PROBLEM DESCRIPTION: Below are the records; give again exactly the line with "6/15 become 4/13.", the line with "the X copy.", and each line that lies between them, and nothing besides.

RECORDS PROVIDED:
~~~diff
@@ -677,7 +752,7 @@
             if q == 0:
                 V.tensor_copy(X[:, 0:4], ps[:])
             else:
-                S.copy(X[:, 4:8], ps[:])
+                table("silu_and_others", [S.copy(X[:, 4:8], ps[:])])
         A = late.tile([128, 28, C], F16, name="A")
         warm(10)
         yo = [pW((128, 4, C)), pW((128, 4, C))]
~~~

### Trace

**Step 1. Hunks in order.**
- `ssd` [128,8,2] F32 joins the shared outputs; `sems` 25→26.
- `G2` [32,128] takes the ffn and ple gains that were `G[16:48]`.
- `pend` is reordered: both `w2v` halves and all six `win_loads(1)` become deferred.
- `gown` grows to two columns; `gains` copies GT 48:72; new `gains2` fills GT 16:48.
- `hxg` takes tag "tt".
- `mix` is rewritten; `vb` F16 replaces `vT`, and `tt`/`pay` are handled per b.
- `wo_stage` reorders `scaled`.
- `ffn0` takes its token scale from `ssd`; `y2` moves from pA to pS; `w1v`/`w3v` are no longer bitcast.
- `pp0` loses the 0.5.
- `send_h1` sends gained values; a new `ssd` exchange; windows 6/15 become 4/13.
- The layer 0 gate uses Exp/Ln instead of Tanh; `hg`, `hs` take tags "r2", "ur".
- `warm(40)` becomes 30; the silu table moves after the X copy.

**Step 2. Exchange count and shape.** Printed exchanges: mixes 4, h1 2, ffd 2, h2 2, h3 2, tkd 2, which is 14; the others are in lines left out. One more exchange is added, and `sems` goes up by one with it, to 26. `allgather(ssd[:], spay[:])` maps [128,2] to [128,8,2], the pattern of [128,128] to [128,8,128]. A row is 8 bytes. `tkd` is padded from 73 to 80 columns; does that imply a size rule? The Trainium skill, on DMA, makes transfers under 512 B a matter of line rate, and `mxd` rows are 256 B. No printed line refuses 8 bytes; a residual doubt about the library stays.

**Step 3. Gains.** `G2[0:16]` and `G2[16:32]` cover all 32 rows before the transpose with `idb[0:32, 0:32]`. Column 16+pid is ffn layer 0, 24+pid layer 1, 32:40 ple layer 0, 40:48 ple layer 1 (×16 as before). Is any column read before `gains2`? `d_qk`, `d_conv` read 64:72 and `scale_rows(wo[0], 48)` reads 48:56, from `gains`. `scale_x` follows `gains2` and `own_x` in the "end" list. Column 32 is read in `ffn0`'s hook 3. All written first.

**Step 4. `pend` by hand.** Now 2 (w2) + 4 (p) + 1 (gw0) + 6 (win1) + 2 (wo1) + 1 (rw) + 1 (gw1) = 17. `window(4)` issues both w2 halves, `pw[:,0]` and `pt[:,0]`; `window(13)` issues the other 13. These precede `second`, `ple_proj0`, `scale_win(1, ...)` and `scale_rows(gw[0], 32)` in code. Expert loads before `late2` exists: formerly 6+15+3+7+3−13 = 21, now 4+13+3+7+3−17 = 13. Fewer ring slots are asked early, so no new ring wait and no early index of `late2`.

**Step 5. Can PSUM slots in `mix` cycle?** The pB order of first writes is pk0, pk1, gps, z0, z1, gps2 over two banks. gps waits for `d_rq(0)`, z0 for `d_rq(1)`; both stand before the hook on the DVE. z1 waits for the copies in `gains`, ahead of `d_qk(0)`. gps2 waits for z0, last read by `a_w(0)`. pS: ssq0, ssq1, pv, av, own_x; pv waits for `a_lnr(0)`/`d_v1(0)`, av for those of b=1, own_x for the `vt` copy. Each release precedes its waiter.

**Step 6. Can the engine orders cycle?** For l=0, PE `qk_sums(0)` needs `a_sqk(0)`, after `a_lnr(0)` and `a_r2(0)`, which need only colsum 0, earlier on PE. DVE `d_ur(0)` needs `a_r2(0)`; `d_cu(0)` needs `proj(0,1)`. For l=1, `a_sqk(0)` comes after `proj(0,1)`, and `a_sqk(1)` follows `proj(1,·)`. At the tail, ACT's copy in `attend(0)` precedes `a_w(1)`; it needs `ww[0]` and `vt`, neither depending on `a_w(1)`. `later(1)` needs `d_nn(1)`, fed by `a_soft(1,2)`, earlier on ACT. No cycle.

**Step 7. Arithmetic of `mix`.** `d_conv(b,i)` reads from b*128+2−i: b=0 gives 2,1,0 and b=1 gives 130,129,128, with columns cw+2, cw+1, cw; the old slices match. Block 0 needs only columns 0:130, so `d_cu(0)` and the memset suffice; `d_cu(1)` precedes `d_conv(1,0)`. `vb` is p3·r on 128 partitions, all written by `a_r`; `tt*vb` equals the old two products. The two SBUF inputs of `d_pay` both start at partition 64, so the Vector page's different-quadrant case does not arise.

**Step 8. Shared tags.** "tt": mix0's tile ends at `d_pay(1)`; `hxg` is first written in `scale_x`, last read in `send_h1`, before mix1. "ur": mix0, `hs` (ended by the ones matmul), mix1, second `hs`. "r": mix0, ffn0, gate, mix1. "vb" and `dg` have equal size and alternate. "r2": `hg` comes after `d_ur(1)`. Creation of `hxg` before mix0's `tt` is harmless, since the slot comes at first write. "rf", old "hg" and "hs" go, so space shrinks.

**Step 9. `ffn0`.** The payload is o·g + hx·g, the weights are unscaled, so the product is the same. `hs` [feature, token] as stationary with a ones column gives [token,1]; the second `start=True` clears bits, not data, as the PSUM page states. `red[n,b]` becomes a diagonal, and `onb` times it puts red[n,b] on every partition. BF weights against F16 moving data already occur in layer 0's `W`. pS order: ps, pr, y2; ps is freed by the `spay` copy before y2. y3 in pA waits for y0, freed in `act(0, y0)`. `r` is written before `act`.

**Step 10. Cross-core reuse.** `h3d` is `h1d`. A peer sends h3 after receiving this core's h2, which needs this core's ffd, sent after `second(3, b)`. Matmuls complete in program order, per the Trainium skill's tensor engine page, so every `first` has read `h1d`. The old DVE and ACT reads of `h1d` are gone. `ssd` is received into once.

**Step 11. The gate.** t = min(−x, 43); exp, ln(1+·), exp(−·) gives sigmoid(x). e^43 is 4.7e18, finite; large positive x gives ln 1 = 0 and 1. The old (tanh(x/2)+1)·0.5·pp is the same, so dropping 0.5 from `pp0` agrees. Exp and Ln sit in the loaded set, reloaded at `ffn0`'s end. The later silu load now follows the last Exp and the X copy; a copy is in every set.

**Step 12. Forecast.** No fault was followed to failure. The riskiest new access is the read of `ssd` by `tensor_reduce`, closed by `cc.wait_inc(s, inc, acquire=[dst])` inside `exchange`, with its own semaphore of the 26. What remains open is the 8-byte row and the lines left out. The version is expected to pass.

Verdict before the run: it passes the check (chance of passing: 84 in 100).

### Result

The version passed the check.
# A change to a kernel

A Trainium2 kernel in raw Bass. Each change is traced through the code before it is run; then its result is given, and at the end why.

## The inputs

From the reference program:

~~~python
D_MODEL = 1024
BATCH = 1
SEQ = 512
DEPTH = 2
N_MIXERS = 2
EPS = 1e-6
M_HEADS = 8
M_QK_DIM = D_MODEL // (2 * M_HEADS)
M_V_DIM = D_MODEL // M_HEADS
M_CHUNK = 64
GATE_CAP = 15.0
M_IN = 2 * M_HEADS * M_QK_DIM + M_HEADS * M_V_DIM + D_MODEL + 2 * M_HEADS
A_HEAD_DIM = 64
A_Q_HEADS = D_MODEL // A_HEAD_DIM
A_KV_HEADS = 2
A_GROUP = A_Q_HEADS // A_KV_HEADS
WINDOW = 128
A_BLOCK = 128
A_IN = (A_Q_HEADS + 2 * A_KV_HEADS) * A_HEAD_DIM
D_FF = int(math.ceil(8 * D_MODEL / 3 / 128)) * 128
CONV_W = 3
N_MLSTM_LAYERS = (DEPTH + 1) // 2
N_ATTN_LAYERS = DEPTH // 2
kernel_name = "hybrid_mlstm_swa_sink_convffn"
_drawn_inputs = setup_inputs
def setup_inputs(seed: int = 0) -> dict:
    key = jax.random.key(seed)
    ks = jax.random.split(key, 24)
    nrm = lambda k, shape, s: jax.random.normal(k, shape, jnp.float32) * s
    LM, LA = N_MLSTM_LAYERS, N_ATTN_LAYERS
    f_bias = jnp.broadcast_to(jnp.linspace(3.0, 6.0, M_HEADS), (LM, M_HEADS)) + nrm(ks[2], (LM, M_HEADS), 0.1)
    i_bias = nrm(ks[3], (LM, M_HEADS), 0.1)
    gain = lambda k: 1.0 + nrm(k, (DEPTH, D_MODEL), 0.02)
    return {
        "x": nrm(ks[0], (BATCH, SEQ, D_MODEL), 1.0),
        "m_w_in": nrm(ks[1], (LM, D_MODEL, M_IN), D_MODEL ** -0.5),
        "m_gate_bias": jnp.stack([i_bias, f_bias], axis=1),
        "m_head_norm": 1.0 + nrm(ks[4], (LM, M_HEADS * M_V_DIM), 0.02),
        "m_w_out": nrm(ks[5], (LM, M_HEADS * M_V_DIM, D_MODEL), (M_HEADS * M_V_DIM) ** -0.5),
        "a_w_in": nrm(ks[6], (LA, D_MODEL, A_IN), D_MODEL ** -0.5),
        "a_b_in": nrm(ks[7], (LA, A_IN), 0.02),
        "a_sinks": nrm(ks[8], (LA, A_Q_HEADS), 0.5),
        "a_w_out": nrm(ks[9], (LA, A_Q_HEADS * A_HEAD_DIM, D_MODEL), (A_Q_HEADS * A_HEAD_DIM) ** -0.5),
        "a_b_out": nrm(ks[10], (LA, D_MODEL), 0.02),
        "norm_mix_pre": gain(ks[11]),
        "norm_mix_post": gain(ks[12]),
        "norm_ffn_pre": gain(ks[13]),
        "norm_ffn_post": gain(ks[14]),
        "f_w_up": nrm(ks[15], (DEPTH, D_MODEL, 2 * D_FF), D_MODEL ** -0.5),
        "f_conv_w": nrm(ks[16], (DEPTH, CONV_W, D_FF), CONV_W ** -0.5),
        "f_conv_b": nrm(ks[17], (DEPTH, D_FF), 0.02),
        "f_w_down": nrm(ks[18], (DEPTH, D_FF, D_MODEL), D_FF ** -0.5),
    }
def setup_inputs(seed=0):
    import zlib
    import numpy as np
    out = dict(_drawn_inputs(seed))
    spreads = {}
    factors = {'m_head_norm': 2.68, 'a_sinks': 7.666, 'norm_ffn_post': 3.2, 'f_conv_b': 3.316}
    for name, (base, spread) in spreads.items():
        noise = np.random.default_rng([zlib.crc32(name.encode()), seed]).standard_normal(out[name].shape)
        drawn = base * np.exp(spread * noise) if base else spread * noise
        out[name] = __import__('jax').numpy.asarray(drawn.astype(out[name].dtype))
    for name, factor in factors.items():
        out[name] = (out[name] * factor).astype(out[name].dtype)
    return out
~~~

EXERCISE RESPONSE:
- `send_h1` sends gained values; a new `ssd` exchange; windows 6/15 become 4/13.
- The layer 0 gate uses Exp/Ln instead of Tanh; `hg`, `hs` take tags "r2", "ur".
- `warm(40)` becomes 30; the silu table moves after the X copy.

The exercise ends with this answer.